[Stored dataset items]
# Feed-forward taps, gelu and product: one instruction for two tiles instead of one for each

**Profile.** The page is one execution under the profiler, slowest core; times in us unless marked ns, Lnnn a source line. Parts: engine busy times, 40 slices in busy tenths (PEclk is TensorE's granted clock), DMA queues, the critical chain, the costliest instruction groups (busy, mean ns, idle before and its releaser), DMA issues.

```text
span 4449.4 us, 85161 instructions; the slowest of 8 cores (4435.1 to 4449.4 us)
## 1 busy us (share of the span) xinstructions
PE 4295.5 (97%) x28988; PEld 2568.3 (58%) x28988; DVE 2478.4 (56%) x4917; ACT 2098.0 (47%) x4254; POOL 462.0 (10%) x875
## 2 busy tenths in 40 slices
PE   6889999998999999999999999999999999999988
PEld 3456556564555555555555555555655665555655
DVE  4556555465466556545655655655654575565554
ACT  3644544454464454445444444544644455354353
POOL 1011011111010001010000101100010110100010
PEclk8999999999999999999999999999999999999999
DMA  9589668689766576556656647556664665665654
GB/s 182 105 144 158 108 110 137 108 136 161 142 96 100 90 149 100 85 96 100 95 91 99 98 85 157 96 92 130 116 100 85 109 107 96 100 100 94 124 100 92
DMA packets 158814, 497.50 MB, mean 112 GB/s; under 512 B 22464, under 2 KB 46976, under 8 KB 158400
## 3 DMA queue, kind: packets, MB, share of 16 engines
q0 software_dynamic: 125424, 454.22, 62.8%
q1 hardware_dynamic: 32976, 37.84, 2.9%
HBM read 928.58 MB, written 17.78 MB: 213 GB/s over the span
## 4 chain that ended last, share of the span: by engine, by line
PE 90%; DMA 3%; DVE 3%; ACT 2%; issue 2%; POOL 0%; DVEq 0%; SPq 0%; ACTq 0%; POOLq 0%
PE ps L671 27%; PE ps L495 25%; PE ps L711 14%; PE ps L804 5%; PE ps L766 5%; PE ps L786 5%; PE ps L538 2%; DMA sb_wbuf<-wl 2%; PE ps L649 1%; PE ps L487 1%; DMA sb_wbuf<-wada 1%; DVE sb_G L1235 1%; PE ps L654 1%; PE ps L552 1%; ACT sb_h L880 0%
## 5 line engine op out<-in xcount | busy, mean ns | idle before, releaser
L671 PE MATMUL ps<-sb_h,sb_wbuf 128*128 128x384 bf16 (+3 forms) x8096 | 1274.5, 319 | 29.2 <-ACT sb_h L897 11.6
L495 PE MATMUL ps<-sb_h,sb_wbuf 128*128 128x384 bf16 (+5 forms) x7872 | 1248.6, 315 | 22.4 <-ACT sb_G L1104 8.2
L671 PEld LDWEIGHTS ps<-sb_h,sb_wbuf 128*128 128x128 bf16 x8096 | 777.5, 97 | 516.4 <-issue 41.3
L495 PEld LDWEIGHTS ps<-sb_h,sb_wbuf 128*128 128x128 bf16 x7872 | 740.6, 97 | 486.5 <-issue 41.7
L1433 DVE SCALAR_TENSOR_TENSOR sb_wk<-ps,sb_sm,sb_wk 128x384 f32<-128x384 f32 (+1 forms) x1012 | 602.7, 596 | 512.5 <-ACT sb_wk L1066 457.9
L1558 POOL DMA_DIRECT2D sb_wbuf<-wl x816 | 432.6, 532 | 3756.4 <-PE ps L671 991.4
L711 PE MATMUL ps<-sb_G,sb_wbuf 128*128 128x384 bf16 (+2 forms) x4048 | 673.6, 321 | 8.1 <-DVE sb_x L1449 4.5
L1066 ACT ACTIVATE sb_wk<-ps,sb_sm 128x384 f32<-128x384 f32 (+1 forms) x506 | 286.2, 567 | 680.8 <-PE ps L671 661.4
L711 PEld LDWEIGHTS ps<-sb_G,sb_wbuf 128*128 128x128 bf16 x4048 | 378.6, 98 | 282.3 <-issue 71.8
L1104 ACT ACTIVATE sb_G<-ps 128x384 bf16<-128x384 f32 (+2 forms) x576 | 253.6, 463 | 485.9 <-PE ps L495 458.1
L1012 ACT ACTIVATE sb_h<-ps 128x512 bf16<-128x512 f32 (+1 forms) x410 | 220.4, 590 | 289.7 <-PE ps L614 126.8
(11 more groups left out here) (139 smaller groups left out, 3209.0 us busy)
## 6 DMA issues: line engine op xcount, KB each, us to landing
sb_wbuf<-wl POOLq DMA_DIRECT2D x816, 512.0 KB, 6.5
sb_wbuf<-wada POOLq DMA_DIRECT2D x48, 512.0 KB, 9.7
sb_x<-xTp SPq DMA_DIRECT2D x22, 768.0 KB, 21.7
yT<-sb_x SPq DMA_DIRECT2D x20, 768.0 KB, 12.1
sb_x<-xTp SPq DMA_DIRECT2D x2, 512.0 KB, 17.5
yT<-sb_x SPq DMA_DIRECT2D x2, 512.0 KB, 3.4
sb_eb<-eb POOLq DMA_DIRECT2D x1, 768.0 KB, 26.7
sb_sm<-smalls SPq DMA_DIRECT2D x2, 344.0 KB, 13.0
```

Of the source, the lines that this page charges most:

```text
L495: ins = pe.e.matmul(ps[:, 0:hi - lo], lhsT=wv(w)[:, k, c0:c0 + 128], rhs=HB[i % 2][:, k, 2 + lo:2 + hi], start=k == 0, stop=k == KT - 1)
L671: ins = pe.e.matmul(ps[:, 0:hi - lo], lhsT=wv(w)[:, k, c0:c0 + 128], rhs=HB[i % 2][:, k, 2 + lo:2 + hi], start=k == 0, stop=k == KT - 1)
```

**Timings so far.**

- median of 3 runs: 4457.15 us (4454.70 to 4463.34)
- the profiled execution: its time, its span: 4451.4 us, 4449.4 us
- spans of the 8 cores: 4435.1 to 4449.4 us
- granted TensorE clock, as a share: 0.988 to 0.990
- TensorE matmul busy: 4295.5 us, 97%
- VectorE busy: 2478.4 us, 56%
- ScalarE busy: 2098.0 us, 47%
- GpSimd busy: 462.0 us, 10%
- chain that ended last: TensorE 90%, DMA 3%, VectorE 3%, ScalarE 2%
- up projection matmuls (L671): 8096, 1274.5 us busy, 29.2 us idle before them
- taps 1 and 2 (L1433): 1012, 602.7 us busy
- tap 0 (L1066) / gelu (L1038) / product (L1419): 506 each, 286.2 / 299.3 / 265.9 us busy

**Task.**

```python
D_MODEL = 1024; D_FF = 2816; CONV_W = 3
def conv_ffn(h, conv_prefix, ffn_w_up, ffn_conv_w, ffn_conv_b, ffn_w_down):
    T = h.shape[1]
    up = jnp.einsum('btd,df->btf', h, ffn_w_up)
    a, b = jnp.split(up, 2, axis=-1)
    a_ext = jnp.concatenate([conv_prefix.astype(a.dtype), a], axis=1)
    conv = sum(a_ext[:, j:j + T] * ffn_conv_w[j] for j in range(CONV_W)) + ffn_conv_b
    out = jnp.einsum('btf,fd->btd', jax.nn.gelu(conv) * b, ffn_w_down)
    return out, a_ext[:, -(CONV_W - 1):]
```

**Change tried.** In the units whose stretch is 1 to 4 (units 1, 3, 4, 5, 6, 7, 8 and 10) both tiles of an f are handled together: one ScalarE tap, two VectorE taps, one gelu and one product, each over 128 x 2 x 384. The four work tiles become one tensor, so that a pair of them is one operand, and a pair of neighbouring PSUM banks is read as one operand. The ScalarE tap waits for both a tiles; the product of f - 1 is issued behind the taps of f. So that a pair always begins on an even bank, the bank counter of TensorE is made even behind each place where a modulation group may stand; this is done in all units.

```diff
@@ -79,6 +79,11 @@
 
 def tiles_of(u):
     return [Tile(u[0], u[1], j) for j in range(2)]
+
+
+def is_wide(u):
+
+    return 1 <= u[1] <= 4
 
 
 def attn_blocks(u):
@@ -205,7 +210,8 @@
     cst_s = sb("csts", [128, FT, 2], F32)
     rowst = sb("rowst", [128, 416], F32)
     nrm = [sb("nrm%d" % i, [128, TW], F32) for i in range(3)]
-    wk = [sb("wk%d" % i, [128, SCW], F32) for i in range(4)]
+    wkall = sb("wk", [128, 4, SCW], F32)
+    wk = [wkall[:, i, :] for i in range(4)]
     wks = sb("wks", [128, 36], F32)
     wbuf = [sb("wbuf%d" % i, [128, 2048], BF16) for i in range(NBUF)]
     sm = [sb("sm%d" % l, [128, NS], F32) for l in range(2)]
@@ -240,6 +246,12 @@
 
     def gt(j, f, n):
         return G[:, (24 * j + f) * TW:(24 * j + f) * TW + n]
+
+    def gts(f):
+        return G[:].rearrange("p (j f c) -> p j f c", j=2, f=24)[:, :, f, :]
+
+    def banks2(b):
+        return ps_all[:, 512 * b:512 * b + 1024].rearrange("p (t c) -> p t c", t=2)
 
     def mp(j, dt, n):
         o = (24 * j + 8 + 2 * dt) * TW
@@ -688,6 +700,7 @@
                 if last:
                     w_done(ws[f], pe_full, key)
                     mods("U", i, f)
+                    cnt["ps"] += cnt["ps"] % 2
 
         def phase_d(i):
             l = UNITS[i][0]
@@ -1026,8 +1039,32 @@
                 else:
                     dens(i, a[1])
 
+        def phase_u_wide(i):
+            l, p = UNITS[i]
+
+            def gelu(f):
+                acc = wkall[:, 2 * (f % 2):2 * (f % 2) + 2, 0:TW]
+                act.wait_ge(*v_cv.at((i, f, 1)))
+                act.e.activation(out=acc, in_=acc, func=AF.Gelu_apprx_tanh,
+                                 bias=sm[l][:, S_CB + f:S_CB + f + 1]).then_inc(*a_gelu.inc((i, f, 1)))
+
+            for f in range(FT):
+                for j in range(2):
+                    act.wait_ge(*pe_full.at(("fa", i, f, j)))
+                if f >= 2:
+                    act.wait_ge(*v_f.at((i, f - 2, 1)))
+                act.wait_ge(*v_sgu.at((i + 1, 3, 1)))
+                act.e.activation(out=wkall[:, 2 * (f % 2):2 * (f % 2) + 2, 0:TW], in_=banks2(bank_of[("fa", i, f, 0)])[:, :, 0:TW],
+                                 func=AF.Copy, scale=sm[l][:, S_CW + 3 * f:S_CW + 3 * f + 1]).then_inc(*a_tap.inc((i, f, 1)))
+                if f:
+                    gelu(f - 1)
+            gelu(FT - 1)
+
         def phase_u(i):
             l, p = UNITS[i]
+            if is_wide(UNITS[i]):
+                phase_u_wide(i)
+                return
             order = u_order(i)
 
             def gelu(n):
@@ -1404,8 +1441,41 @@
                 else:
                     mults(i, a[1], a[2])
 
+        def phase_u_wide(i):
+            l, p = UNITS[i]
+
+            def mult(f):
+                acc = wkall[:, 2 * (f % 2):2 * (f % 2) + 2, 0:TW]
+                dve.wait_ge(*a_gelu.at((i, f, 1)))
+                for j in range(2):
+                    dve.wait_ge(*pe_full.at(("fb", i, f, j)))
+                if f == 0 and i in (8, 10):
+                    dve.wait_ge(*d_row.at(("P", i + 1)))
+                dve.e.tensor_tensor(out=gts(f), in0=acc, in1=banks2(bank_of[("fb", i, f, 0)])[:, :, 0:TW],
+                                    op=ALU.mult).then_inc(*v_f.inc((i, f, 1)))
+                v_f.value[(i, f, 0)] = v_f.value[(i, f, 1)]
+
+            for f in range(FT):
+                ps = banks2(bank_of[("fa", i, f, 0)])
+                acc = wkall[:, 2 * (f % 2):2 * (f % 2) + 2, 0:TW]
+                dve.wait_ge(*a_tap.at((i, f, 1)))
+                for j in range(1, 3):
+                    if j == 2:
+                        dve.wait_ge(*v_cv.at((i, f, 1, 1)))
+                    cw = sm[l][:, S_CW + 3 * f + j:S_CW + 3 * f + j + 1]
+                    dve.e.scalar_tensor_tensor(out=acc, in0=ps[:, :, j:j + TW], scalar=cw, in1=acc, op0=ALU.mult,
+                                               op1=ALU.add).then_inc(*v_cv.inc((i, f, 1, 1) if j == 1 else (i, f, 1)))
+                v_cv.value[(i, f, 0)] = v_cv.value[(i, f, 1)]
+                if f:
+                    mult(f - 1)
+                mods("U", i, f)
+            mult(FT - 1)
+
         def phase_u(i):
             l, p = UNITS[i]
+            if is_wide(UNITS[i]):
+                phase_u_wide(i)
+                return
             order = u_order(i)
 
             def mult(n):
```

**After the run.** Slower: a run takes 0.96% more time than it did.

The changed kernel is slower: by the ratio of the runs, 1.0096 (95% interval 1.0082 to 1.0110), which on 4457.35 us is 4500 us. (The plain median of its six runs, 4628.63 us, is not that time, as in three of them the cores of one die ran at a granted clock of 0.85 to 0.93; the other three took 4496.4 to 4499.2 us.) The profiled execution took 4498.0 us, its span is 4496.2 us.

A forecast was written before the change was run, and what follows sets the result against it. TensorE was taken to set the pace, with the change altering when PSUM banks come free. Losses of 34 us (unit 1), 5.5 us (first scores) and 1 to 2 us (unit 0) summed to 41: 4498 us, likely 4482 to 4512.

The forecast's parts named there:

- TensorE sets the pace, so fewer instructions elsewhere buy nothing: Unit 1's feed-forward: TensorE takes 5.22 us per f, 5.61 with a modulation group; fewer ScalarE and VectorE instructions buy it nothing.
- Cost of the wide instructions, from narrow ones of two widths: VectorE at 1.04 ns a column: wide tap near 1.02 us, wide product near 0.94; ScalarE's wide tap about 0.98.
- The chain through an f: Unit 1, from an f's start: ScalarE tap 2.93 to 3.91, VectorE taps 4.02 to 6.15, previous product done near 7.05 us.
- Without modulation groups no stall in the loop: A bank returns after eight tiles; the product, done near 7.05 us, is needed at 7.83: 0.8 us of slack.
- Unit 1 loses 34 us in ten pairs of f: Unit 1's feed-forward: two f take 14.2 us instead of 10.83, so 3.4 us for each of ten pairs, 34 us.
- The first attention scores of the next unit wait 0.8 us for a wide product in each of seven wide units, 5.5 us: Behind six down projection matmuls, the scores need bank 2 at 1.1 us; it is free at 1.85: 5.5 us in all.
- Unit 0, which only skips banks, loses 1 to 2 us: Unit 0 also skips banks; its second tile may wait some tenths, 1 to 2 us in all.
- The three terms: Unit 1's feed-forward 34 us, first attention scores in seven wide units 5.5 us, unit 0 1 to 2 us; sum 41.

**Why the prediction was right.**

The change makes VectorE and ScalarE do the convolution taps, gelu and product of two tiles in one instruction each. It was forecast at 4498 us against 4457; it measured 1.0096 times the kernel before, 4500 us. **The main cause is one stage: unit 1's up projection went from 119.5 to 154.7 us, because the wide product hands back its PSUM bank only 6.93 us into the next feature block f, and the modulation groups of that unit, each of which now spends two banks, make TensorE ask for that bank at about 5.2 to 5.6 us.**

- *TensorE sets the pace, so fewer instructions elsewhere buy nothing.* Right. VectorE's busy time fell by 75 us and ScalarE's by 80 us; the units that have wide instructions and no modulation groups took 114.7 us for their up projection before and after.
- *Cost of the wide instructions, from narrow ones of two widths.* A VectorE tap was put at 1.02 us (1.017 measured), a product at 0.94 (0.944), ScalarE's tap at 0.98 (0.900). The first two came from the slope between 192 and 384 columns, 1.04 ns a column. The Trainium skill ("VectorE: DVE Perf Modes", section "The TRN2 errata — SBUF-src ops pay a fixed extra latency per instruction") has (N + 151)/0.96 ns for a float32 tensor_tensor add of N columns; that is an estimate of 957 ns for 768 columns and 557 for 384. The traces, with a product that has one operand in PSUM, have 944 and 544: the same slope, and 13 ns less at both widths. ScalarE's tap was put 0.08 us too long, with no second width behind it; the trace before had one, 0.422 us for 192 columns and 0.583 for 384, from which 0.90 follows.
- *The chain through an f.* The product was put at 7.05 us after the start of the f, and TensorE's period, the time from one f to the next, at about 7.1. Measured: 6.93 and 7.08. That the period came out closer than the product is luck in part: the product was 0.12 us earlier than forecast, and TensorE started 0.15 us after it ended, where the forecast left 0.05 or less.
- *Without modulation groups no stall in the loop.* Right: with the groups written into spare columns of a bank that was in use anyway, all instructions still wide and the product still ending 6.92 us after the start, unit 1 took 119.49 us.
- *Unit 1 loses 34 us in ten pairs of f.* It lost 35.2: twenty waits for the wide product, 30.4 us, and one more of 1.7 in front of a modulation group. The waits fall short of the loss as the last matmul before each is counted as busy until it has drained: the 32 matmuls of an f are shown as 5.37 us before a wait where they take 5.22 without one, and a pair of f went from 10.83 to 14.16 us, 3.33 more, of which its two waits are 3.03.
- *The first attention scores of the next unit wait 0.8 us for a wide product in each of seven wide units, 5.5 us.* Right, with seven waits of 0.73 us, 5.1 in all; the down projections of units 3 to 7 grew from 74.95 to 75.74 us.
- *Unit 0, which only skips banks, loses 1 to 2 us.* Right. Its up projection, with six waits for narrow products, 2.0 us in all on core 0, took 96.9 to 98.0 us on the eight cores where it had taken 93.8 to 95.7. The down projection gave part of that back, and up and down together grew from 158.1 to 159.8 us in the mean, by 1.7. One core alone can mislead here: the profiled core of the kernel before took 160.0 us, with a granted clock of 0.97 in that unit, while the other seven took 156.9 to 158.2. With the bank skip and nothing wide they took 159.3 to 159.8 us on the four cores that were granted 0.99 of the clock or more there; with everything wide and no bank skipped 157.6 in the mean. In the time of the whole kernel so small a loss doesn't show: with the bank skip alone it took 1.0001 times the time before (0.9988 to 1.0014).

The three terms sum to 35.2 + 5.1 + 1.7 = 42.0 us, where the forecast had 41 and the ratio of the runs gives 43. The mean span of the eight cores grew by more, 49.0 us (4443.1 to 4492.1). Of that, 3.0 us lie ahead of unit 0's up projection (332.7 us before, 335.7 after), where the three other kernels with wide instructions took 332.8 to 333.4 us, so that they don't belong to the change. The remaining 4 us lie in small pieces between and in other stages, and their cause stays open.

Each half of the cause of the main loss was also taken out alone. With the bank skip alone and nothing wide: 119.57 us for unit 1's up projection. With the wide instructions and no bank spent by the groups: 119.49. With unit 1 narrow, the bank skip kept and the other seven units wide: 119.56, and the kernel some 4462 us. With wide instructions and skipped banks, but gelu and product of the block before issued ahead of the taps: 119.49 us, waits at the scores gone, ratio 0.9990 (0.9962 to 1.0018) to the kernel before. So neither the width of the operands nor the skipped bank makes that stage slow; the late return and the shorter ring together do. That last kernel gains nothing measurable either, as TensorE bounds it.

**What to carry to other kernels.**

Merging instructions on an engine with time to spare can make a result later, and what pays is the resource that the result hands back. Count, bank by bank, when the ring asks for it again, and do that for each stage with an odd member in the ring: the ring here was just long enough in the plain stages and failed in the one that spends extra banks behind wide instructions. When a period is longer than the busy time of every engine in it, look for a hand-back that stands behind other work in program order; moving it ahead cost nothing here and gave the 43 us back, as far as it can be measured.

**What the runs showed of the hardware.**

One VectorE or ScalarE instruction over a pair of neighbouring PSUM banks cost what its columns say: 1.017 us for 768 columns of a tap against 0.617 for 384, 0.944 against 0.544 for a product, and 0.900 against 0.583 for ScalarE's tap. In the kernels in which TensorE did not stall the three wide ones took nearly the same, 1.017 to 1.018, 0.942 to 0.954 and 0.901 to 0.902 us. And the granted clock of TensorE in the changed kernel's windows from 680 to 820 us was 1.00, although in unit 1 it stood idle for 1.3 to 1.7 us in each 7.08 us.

## Problem statement
Display each line of the data where "instead" occurs.

## Answer to the problem
# Feed-forward taps, gelu and product: one instruction for two tiles instead of one for each
- Unit 1 loses 34 us in ten pairs of f: Unit 1's feed-forward: two f take 14.2 us instead of 10.83, so 3.4 us for each of ten pairs, 34 us.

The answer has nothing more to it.